Work to be completed: Repeat every record exactly as written.

Records provided:
=-=-=

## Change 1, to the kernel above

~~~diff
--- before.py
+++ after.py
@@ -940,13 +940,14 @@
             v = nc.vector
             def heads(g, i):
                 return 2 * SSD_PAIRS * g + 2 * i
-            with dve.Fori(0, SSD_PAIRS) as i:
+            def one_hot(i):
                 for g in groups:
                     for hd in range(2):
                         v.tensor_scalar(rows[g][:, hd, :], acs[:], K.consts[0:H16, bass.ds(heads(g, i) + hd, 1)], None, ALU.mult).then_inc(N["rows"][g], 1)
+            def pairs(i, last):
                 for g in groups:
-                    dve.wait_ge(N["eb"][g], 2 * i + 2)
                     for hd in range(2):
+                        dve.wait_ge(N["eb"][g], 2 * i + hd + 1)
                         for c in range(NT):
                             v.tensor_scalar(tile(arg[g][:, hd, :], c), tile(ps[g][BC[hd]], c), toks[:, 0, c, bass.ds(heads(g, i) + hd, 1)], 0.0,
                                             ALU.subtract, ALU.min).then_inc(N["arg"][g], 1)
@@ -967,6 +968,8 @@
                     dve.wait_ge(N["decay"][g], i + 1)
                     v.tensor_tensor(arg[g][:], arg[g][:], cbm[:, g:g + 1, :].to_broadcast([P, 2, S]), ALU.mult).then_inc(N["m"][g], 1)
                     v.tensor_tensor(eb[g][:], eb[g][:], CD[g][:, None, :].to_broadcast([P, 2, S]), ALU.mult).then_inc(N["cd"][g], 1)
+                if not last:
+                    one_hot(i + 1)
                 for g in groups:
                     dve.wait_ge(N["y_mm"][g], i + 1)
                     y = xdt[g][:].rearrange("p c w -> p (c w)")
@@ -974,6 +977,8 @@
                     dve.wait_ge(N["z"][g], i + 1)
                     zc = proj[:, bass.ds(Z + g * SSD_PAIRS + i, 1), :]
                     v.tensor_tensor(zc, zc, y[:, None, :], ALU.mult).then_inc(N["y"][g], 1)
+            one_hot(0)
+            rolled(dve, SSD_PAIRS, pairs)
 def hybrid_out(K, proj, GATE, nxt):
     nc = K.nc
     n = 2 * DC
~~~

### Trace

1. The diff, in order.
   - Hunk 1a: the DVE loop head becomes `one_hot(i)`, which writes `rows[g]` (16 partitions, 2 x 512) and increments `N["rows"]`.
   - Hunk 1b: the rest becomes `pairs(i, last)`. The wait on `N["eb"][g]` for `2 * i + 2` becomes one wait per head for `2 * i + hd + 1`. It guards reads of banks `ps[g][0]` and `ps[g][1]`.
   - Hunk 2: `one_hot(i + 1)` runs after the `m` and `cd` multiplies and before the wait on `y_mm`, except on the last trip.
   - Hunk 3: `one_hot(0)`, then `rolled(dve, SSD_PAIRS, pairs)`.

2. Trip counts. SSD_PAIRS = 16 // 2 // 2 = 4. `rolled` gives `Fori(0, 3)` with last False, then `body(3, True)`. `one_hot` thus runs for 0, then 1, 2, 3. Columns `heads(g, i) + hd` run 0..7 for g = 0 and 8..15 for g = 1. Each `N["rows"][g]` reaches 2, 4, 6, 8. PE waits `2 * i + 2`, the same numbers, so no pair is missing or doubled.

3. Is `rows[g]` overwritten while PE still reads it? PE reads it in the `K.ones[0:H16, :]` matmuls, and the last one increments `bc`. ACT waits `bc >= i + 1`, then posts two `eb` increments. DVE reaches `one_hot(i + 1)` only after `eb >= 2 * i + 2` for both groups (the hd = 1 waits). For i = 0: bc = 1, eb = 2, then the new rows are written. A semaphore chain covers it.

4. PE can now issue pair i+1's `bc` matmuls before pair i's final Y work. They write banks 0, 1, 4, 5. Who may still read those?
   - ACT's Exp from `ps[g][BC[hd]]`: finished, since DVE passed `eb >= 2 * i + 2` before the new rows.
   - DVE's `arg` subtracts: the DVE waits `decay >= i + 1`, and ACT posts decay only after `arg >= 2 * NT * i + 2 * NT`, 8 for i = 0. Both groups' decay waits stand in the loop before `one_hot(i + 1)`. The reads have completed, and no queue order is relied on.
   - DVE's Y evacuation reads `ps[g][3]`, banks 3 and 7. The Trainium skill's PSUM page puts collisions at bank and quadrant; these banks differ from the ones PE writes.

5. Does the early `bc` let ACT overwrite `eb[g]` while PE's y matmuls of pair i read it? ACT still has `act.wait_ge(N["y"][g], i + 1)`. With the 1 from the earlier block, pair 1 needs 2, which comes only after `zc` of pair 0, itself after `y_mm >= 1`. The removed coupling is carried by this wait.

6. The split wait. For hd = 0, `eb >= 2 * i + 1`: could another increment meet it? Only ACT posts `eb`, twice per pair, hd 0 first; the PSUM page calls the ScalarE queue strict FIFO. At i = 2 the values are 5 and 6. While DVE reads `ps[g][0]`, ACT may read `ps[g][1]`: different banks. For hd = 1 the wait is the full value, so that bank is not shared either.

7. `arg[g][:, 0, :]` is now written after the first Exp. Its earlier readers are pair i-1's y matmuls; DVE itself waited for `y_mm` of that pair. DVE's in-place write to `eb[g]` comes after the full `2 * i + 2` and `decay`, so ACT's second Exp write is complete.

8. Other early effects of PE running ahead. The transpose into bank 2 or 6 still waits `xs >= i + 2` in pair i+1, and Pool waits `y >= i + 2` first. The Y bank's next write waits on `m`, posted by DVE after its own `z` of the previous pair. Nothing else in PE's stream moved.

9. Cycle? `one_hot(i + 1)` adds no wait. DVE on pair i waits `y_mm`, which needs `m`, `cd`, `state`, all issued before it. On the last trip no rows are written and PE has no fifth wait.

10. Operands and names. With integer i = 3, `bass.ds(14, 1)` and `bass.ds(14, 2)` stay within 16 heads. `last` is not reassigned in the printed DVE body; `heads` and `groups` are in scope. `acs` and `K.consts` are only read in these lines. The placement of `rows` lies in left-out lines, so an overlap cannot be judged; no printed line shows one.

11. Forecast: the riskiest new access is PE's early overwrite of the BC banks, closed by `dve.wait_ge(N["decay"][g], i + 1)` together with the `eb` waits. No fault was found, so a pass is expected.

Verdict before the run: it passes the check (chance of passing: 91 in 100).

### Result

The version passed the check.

=-=-=

Output of the exercise:
## Change 1, to the kernel above

~~~diff
--- before.py
+++ after.py
@@ -940,13 +940,14 @@
             v = nc.vector
             def heads(g, i):
                 return 2 * SSD_PAIRS * g + 2 * i
-            with dve.Fori(0, SSD_PAIRS) as i:
+            def one_hot(i):
                 for g in groups:
                     for hd in range(2):
                         v.tensor_scalar(rows[g][:, hd, :], acs[:], K.consts[0:H16, bass.ds(heads(g, i) + hd, 1)], None, ALU.mult).then_inc(N["rows"][g], 1)
+            def pairs(i, last):
                 for g in groups:
-                    dve.wait_ge(N["eb"][g], 2 * i + 2)
                     for hd in range(2):
+                        dve.wait_ge(N["eb"][g], 2 * i + hd + 1)
                         for c in range(NT):
                             v.tensor_scalar(tile(arg[g][:, hd, :], c), tile(ps[g][BC[hd]], c), toks[:, 0, c, bass.ds(heads(g, i) + hd, 1)], 0.0,
                                             ALU.subtract, ALU.min).then_inc(N["arg"][g], 1)
@@ -967,6 +968,8 @@
                     dve.wait_ge(N["decay"][g], i + 1)
                     v.tensor_tensor(arg[g][:], arg[g][:], cbm[:, g:g + 1, :].to_broadcast([P, 2, S]), ALU.mult).then_inc(N["m"][g], 1)
                     v.tensor_tensor(eb[g][:], eb[g][:], CD[g][:, None, :].to_broadcast([P, 2, S]), ALU.mult).then_inc(N["cd"][g], 1)
+                if not last:
+                    one_hot(i + 1)
                 for g in groups:
                     dve.wait_ge(N["y_mm"][g], i + 1)
                     y = xdt[g][:].rearrange("p c w -> p (c w)")
@@ -974,6 +977,8 @@
                     dve.wait_ge(N["z"][g], i + 1)
                     zc = proj[:, bass.ds(Z + g * SSD_PAIRS + i, 1), :]
                     v.tensor_tensor(zc, zc, y[:, None, :], ALU.mult).then_inc(N["y"][g], 1)
+            one_hot(0)
+            rolled(dve, SSD_PAIRS, pairs)
 def hybrid_out(K, proj, GATE, nxt):
     nc = K.nc
     n = 2 * DC
~~~

### Trace

1. The diff, in order.
   - Hunk 1a: the DVE loop head becomes `one_hot(i)`, which writes `rows[g]` (16 partitions, 2 x 512) and increments `N["rows"]`.
   - Hunk 1b: the rest becomes `pairs(i, last)`. The wait on `N["eb"][g]` for `2 * i + 2` becomes one wait per head for `2 * i + hd + 1`. It guards reads of banks `ps[g][0]` and `ps[g][1]`.
   - Hunk 2: `one_hot(i + 1)` runs after the `m` and `cd` multiplies and before the wait on `y_mm`, except on the last trip.
   - Hunk 3: `one_hot(0)`, then `rolled(dve, SSD_PAIRS, pairs)`.

2. Trip counts. SSD_PAIRS = 16 // 2 // 2 = 4. `rolled` gives `Fori(0, 3)` with last False, then `body(3, True)`. `one_hot` thus runs for 0, then 1, 2, 3. Columns `heads(g, i) + hd` run 0..7 for g = 0 and 8..15 for g = 1. Each `N["rows"][g]` reaches 2, 4, 6, 8. PE waits `2 * i + 2`, the same numbers, so no pair is missing or doubled.

3. Is `rows[g]` overwritten while PE still reads it? PE reads it in the `K.ones[0:H16, :]` matmuls, and the last one increments `bc`. ACT waits `bc >= i + 1`, then posts two `eb` increments. DVE reaches `one_hot(i + 1)` only after `eb >= 2 * i + 2` for both groups (the hd = 1 waits). For i = 0: bc = 1, eb = 2, then the new rows are written. A semaphore chain covers it.

4. PE can now issue pair i+1's `bc` matmuls before pair i's final Y work. They write banks 0, 1, 4, 5. Who may still read those?
   - ACT's Exp from `ps[g][BC[hd]]`: finished, since DVE passed `eb >= 2 * i + 2` before the new rows.
   - DVE's `arg` subtracts: the DVE waits `decay >= i + 1`, and ACT posts decay only after `arg >= 2 * NT * i + 2 * NT`, 8 for i = 0. Both groups' decay waits stand in the loop before `one_hot(i + 1)`. The reads have completed, and no queue order is relied on.
   - DVE's Y evacuation reads `ps[g][3]`, banks 3 and 7. The Trainium skill's PSUM page puts collisions at bank and quadrant; these banks differ from the ones PE writes.

5. Does the early `bc` let ACT overwrite `eb[g]` while PE's y matmuls of pair i read it? ACT still has `act.wait_ge(N["y"][g], i + 1)`. With the 1 from the earlier block, pair 1 needs 2, which comes only after `zc` of pair 0, itself after `y_mm >= 1`. The removed coupling is carried by this wait.

6. The split wait. For hd = 0, `eb >= 2 * i + 1`: could another increment meet it? Only ACT posts `eb`, twice per pair, hd 0 first; the PSUM page calls the ScalarE queue strict FIFO. At i = 2 the values are 5 and 6. While DVE reads `ps[g][0]`, ACT may read `ps[g][1]`: different banks. For hd = 1 the wait is the full value, so that bank is not shared either.

7. `arg[g][:, 0, :]` is now written after the first Exp. Its earlier readers are pair i-1's y matmuls; DVE itself waited for `y_mm` of that pair. DVE's in-place write to `eb[g]` comes after the full `2 * i + 2` and `decay`, so ACT's second Exp write is complete.

8. Other early effects of PE running ahead. The transpose into bank 2 or 6 still waits `xs >= i + 2` in pair i+1, and Pool waits `y >= i + 2` first. The Y bank's next write waits on `m`, posted by DVE after its own `z` of the previous pair. Nothing else in PE's stream moved.

9. Cycle? `one_hot(i + 1)` adds no wait. DVE on pair i waits `y_mm`, which needs `m`, `cd`, `state`, all issued before it. On the last trip no rows are written and PE has no fifth wait.

10. Operands and names. With integer i = 3, `bass.ds(14, 1)` and `bass.ds(14, 2)` stay within 16 heads. `last` is not reassigned in the printed DVE body; `heads` and `groups` are in scope. `acs` and `K.consts` are only read in these lines. The placement of `rows` lies in left-out lines, so an overlap cannot be judged; no printed line shows one.

11. Forecast: the riskiest new access is PE's early overwrite of the BC banks, closed by `dve.wait_ge(N["decay"][g], i + 1)` together with the `eb` waits. No fault was found, so a pass is expected.

Verdict before the run: it passes the check (chance of passing: 91 in 100).

### Result

The version passed the check.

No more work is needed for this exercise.